== Segment start ==
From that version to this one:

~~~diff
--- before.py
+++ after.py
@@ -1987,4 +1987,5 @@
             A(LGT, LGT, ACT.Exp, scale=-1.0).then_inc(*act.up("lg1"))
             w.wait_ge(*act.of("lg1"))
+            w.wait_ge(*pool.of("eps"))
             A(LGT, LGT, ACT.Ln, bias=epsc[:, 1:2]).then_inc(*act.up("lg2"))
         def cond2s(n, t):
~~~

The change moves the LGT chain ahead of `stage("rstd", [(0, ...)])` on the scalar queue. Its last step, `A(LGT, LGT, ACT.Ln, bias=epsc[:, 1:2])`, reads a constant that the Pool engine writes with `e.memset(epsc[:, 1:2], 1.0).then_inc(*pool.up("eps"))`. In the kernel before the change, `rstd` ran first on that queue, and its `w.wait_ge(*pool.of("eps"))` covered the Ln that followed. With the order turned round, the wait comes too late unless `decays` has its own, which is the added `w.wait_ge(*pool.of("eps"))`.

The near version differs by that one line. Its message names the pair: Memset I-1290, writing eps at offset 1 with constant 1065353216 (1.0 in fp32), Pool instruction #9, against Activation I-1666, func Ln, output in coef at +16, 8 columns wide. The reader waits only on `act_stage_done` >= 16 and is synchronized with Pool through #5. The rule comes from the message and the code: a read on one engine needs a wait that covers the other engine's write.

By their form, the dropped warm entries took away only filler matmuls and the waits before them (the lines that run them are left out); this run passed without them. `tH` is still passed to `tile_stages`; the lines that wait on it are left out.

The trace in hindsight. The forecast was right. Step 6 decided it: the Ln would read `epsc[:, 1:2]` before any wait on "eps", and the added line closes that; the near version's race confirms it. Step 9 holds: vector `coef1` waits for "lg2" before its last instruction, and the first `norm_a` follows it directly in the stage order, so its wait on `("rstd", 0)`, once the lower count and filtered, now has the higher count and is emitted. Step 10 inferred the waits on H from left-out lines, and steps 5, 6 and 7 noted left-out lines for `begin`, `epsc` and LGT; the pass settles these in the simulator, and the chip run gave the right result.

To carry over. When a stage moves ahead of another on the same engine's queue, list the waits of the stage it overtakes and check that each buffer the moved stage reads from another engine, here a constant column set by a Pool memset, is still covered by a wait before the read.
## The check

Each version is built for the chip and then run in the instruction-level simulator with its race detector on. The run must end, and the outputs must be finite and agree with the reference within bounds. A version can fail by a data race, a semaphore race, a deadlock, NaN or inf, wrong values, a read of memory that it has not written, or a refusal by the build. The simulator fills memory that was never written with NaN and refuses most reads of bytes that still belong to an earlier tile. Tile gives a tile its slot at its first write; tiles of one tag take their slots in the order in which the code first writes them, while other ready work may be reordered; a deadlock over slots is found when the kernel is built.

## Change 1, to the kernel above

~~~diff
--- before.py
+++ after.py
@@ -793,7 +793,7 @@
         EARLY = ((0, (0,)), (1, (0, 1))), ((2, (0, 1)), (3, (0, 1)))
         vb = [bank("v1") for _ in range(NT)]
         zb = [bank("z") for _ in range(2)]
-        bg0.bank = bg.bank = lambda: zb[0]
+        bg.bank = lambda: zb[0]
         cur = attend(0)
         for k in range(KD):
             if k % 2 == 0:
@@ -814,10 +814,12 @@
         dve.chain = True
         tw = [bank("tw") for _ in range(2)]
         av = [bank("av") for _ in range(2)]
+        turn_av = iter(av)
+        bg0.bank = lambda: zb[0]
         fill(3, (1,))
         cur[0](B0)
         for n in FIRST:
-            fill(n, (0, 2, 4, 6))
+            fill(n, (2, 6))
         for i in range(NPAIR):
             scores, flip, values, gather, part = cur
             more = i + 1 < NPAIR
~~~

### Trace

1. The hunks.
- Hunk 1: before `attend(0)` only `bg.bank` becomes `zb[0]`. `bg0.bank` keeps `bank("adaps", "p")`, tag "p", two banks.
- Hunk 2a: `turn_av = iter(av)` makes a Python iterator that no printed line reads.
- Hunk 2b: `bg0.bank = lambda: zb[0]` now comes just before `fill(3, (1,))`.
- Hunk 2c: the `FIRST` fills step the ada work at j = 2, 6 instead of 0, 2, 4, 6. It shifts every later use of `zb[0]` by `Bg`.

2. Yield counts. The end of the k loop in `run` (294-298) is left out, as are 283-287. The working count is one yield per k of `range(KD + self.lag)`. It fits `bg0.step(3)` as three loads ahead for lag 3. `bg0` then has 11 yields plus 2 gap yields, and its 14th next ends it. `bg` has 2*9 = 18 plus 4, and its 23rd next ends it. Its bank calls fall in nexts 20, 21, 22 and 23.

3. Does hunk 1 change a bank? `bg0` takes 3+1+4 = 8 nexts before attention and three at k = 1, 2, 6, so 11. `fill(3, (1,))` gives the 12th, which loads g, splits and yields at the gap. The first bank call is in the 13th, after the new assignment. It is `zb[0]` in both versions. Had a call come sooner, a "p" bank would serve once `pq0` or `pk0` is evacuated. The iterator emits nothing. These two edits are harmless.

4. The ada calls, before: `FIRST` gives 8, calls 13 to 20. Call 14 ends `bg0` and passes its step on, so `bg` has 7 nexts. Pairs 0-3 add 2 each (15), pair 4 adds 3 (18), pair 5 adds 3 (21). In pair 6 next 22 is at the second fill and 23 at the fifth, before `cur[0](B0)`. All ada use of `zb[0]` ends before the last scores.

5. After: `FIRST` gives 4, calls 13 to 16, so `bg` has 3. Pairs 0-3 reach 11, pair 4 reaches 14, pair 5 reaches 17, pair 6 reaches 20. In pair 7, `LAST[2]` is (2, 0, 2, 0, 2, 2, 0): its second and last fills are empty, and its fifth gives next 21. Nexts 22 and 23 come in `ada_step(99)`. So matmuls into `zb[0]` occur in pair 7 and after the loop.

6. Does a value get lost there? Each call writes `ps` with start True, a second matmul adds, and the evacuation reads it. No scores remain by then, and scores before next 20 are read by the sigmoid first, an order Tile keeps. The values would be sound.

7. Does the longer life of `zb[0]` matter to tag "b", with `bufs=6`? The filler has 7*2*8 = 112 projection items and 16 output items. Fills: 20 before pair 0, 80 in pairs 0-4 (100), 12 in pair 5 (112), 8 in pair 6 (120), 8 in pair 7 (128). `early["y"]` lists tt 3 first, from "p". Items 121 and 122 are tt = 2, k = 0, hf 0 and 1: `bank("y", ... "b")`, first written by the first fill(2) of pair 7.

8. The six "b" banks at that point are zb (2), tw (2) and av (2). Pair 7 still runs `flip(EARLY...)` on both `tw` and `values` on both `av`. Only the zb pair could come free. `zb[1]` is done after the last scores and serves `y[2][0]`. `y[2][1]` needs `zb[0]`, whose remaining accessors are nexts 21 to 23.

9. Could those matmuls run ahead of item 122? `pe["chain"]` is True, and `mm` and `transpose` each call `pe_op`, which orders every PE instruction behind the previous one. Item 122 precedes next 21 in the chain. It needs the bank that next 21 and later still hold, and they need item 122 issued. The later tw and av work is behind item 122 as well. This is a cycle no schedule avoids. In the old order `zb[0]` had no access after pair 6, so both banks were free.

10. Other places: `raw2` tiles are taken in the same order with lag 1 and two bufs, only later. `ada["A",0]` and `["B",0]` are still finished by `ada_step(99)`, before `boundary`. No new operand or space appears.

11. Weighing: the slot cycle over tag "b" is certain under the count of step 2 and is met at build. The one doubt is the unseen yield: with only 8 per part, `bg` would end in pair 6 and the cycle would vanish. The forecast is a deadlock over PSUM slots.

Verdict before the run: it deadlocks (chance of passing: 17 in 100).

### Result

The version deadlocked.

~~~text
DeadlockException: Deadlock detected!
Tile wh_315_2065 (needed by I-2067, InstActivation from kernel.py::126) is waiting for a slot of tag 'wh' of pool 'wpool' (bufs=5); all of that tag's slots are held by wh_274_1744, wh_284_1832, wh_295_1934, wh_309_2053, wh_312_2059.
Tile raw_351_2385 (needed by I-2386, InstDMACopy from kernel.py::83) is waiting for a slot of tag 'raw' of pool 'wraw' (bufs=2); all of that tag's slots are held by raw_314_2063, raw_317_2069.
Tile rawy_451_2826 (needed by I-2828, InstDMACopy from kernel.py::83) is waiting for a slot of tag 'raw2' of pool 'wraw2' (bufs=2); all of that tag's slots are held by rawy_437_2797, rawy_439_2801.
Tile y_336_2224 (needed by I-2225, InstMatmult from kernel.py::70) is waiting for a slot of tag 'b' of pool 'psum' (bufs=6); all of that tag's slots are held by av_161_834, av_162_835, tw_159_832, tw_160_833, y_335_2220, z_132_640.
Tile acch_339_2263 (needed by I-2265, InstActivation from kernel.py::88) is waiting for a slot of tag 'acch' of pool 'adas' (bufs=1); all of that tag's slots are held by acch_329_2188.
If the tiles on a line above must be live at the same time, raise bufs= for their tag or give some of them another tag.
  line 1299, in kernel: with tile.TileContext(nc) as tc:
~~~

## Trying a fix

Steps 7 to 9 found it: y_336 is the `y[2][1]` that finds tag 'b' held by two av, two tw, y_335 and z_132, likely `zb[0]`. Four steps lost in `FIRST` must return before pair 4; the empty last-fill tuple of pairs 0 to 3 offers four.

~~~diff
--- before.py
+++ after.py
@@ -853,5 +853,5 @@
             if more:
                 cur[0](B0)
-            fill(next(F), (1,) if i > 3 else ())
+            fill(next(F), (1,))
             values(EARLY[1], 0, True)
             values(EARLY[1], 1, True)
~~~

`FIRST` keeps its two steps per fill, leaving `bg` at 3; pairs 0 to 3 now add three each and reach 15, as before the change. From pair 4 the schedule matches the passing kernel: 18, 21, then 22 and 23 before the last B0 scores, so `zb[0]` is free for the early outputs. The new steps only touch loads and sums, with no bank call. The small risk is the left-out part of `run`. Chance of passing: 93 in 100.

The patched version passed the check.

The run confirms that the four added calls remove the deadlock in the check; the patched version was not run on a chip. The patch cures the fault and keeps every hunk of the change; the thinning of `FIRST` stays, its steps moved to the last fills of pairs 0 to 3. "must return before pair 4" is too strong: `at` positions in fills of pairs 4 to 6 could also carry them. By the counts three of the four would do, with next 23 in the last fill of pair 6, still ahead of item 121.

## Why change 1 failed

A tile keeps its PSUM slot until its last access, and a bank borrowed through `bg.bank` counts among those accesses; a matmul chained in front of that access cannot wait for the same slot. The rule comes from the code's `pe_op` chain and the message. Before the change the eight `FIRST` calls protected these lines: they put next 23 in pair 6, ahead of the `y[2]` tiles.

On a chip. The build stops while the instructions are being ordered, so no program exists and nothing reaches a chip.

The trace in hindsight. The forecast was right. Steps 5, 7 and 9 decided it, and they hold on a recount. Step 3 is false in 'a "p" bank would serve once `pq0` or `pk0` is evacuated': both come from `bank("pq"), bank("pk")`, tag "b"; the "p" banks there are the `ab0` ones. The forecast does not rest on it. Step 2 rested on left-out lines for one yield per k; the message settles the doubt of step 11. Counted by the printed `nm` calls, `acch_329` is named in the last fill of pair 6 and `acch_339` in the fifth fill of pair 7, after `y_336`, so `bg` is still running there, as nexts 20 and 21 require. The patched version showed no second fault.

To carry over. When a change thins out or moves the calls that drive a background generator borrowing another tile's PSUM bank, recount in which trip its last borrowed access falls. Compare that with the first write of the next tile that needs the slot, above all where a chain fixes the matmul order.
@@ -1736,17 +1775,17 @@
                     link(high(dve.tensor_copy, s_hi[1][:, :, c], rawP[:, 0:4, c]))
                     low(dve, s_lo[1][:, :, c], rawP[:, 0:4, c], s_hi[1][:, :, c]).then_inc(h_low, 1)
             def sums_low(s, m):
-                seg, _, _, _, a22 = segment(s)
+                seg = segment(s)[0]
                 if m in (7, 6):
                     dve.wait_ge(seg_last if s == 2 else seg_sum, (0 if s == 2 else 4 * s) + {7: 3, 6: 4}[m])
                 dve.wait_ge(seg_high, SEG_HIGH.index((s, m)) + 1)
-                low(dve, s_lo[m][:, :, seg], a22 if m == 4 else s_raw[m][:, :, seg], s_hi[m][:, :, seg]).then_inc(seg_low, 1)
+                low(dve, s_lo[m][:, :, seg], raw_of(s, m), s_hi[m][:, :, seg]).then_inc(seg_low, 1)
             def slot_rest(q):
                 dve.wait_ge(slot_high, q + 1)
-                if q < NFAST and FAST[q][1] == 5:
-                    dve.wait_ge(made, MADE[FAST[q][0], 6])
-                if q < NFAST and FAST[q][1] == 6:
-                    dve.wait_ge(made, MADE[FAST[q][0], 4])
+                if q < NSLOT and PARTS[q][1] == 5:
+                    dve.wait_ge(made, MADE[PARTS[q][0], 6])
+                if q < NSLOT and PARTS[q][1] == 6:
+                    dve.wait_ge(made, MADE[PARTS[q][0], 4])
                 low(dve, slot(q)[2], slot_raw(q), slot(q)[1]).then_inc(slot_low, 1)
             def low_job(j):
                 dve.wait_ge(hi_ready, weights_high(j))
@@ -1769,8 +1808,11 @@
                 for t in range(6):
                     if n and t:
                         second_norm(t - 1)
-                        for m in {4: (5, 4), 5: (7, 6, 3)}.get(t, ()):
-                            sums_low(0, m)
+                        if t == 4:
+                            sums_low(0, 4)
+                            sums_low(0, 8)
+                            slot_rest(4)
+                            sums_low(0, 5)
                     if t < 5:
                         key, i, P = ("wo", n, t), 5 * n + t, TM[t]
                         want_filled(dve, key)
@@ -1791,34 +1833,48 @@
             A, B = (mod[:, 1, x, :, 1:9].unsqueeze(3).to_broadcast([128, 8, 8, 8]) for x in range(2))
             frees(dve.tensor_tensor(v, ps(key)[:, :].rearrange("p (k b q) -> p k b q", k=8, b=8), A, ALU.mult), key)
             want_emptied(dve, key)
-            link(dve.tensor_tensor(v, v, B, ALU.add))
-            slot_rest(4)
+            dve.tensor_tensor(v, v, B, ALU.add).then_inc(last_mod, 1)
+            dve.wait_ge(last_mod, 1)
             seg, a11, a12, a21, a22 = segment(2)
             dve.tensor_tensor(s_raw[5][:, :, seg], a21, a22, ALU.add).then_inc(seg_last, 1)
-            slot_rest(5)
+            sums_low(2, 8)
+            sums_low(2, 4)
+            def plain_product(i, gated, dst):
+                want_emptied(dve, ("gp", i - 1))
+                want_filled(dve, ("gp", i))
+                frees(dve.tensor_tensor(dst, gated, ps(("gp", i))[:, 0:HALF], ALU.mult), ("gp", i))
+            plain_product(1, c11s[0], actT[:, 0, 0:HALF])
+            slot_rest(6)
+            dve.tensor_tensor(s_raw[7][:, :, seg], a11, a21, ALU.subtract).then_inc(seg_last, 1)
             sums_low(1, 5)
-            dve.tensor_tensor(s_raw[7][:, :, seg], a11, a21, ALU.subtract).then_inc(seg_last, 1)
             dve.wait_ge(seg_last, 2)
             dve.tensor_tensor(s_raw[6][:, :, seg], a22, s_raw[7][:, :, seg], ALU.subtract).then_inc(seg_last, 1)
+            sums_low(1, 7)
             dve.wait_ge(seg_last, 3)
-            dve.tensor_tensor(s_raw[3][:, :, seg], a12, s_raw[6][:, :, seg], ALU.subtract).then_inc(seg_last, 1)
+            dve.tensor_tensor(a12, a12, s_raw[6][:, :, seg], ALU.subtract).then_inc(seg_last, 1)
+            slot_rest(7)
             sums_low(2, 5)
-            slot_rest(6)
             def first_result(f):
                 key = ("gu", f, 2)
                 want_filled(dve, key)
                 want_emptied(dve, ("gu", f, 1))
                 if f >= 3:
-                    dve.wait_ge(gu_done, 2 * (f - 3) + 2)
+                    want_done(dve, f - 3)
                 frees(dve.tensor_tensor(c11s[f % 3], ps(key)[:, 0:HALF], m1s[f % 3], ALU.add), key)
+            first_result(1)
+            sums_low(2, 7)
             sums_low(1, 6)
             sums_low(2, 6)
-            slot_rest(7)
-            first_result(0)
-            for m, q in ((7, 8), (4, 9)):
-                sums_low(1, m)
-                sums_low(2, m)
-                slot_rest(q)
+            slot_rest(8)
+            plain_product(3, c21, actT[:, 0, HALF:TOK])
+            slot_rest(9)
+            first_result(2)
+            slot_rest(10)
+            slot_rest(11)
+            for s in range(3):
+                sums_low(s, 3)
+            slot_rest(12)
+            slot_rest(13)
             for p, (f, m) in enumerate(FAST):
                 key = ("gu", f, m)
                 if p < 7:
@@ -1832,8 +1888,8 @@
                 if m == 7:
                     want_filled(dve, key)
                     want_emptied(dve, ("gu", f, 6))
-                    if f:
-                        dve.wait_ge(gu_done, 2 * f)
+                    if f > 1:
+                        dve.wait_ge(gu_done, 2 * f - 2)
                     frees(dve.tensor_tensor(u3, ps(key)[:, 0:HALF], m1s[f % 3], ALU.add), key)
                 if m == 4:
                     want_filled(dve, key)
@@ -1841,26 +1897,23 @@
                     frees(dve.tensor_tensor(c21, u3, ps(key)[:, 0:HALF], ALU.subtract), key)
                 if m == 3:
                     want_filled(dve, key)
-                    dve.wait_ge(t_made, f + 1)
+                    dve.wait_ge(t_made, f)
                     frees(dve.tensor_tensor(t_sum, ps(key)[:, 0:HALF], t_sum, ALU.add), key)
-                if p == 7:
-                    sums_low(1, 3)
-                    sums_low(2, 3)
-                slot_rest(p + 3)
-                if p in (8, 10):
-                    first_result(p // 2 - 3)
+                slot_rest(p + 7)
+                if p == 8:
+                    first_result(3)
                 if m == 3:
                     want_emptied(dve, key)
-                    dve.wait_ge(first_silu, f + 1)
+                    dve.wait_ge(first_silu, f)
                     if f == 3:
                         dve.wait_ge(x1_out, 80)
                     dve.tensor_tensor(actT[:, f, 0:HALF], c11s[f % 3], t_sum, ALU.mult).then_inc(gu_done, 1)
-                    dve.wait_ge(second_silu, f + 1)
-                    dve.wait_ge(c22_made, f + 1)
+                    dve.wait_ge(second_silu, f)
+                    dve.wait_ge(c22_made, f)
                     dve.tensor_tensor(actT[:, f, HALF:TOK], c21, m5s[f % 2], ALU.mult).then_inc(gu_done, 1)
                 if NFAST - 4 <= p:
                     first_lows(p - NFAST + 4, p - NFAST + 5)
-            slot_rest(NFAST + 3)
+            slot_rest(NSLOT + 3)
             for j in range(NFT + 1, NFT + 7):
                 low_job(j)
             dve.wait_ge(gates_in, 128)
== Segment end ==
__Problem__:
Count each line of the listing above in which "gated" appears, and give that count with nothing added.

__Response for this exercise__:
2